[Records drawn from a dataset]

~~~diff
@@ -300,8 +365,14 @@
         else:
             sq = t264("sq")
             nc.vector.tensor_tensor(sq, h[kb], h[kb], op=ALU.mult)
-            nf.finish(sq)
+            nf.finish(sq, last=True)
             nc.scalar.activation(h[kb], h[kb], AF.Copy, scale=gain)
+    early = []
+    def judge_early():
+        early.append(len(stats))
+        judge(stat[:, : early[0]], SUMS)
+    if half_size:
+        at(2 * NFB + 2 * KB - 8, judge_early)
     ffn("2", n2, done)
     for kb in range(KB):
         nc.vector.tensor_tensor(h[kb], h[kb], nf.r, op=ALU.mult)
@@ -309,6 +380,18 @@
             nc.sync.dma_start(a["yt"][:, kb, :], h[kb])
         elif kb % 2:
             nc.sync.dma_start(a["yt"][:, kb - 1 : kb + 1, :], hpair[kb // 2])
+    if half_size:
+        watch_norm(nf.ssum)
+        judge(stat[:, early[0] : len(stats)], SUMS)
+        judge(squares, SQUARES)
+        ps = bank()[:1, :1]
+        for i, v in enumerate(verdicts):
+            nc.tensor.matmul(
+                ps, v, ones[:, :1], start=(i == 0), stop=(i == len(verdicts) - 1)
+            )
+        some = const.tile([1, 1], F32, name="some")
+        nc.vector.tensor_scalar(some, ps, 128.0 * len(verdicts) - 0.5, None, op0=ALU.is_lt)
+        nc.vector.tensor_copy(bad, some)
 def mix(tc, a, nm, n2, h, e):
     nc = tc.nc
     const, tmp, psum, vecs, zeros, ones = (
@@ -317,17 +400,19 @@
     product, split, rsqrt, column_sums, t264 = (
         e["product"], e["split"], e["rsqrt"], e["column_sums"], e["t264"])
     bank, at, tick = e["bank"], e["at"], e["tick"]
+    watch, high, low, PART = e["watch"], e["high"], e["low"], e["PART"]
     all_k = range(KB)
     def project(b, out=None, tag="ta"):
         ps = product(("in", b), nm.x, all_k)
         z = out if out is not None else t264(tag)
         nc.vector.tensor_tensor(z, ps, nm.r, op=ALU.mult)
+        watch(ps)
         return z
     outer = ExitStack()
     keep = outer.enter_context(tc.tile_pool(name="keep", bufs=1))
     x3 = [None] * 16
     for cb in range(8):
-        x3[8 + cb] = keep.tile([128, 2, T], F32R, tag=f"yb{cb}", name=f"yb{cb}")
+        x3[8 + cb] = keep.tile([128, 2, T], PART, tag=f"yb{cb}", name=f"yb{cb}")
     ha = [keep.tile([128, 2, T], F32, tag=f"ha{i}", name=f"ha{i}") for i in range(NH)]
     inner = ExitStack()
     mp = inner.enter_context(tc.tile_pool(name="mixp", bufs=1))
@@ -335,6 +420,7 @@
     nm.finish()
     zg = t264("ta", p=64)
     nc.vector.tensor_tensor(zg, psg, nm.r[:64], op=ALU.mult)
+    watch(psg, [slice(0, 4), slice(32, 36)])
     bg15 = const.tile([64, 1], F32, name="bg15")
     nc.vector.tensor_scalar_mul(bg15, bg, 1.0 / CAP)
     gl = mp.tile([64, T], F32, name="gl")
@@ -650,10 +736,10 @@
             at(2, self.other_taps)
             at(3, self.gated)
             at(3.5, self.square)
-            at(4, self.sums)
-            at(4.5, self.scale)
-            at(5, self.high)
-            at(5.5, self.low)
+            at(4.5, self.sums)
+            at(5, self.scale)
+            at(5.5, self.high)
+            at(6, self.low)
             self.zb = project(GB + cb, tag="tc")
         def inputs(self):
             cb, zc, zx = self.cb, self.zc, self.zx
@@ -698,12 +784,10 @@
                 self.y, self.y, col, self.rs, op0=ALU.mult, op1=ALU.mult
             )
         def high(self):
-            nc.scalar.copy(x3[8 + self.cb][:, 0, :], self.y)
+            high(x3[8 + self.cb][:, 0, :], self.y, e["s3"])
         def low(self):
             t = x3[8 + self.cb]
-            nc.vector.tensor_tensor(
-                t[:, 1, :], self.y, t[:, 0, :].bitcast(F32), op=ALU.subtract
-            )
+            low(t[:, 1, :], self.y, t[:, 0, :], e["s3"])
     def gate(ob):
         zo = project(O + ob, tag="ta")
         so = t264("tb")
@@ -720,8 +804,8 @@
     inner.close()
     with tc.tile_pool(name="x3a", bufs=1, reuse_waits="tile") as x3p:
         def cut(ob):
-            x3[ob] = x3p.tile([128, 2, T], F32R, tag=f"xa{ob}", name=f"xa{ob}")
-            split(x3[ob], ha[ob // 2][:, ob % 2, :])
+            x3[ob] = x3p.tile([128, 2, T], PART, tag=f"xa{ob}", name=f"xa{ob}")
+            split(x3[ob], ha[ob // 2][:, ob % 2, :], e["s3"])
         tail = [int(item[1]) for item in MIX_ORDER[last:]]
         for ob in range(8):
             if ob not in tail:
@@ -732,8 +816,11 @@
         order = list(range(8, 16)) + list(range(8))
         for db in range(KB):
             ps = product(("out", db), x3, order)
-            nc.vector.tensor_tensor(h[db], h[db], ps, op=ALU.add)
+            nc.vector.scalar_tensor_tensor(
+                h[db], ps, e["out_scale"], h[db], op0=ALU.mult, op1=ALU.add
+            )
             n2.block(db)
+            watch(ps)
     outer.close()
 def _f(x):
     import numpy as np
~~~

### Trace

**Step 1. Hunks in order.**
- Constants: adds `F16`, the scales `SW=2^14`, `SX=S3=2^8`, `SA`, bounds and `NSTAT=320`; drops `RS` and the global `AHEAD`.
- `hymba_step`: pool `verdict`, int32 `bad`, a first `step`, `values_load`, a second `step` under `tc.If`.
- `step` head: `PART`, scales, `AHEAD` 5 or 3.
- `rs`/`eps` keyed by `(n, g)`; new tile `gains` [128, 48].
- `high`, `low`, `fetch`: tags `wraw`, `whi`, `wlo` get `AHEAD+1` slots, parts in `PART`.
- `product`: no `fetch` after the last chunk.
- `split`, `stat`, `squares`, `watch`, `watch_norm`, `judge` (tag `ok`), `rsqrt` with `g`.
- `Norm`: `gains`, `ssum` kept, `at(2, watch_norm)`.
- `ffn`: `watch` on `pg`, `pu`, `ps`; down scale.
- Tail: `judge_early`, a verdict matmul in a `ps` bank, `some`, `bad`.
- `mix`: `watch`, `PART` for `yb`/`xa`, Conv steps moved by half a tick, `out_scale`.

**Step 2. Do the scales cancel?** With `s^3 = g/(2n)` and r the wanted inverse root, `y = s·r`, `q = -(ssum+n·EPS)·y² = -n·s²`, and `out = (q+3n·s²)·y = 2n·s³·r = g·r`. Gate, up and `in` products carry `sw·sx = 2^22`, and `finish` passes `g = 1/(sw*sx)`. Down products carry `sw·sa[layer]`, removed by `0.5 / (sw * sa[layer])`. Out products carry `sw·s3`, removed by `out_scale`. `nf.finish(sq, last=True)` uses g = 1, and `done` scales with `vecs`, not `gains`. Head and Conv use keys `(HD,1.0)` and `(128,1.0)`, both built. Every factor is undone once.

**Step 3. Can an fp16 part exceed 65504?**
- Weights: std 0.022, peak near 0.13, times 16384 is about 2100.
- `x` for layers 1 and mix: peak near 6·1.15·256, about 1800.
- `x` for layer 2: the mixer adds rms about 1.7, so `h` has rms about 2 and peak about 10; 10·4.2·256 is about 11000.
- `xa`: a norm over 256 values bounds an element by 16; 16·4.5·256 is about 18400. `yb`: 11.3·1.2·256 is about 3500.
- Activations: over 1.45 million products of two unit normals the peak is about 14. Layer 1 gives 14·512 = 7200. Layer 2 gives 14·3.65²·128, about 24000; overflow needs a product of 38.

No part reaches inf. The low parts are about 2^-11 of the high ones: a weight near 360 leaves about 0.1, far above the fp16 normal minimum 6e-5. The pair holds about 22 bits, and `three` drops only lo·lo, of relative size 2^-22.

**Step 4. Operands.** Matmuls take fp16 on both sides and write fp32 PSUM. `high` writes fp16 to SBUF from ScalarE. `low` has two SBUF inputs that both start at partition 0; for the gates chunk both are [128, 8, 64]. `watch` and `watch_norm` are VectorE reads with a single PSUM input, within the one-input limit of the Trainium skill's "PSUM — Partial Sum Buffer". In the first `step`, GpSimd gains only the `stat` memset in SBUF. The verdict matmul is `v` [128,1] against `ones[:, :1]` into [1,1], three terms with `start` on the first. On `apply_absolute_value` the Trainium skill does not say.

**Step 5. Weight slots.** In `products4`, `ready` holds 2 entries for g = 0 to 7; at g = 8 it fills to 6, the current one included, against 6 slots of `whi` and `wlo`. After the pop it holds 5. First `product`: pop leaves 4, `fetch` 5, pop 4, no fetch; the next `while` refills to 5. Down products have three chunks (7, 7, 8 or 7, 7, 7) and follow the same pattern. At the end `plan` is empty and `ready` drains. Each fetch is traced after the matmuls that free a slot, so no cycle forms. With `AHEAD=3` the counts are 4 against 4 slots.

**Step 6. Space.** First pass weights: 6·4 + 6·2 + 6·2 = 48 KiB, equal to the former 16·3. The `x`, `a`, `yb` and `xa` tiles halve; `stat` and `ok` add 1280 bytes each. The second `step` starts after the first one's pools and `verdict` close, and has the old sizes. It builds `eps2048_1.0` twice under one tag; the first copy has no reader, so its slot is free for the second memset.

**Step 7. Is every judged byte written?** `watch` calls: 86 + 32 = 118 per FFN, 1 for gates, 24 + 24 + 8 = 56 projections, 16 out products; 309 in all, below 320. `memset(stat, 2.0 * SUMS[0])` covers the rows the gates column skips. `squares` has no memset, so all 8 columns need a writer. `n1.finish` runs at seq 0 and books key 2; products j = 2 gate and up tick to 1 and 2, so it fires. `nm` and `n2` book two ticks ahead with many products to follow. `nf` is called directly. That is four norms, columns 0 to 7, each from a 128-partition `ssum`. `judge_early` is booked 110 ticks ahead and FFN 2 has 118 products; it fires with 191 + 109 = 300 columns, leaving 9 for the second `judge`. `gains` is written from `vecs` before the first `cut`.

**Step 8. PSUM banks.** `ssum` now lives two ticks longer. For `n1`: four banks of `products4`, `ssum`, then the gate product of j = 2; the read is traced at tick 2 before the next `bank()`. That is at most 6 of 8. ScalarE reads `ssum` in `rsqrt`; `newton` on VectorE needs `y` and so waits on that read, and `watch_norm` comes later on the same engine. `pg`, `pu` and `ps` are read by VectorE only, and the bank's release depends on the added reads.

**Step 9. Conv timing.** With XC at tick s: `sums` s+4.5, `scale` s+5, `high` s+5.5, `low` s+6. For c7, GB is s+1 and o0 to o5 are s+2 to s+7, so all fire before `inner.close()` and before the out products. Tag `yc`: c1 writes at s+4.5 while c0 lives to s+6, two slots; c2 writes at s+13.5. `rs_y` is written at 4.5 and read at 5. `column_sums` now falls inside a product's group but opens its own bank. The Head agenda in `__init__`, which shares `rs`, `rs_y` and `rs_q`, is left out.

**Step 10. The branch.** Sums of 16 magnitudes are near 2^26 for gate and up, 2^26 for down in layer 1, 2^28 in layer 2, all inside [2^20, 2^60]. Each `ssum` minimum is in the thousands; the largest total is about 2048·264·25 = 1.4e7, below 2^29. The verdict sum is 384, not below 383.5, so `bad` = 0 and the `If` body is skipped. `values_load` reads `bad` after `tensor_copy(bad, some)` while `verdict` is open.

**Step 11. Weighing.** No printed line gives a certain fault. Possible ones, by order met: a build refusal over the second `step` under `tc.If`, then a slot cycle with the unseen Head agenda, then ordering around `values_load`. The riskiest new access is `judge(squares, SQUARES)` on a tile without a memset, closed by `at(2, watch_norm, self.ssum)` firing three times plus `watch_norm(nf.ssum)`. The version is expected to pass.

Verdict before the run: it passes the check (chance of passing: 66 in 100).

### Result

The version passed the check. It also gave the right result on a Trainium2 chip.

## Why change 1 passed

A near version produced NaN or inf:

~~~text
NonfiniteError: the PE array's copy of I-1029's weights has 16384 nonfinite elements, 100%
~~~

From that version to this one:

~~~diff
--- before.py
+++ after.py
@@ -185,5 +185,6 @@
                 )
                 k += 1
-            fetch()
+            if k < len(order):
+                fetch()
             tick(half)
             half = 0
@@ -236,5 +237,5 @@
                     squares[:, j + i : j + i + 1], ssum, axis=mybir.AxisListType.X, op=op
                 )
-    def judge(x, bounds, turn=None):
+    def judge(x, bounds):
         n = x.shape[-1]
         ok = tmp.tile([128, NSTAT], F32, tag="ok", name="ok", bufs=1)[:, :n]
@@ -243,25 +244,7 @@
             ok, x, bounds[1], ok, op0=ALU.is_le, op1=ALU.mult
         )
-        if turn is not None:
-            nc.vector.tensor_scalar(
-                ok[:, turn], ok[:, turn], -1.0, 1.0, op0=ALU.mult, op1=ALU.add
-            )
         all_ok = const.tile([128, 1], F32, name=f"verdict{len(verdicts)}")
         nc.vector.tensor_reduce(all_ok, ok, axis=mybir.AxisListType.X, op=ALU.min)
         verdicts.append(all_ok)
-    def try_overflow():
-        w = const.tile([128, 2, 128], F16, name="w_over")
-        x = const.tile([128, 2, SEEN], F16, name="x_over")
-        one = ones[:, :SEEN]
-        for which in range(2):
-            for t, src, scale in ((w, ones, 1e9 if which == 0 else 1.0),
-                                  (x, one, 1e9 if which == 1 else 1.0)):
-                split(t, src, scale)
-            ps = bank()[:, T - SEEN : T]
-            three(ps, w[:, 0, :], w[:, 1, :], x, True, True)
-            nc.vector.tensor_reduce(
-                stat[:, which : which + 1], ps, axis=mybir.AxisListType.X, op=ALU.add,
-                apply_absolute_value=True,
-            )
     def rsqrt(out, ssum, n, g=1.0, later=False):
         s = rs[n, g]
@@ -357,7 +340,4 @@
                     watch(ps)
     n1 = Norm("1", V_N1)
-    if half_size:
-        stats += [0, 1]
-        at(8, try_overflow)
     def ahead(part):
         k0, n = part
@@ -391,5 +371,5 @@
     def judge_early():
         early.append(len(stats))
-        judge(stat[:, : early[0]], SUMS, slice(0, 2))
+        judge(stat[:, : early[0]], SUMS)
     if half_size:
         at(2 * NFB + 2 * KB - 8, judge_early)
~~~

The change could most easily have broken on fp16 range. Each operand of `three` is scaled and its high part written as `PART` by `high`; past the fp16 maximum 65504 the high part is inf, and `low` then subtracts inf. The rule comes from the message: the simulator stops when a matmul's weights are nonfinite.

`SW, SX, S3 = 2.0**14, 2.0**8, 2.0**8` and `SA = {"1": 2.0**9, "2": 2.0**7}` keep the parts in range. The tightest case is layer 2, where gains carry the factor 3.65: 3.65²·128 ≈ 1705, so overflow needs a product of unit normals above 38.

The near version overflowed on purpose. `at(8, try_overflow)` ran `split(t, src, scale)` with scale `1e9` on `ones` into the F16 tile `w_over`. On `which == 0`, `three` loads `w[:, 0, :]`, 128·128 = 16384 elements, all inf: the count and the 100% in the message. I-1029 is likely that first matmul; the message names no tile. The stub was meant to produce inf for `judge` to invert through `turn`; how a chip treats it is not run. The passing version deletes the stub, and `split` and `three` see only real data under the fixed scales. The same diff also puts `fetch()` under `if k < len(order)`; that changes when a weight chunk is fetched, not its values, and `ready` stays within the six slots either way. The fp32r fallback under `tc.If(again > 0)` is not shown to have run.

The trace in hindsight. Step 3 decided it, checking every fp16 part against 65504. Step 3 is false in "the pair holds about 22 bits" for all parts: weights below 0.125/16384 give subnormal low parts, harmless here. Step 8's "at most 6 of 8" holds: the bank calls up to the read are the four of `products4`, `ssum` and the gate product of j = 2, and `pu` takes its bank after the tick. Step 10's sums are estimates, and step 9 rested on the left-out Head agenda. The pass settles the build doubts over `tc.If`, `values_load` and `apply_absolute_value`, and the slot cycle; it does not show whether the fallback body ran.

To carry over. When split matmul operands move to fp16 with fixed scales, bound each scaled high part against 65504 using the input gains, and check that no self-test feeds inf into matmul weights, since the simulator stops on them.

**YOUR TASK:** Retype the records above, but only those lines that fall between the line containing "part exceed 65504?**" and the line containing "is about 3500.", with both of those lines included, exactly as written.

**THE COMPLETED TASK:**
**Step 3. Can an fp16 part exceed 65504?**
- Weights: std 0.022, peak near 0.13, times 16384 is about 2100.
- `x` for layers 1 and mix: peak near 6·1.15·256, about 1800.
- `x` for layer 2: the mixer adds rms about 1.7, so `h` has rms about 2 and peak about 10; 10·4.2·256 is about 11000.
- `xa`: a norm over 256 values bounds an element by 16; 16·4.5·256 is about 18400. `yb`: 11.3·1.2·256 is about 3500.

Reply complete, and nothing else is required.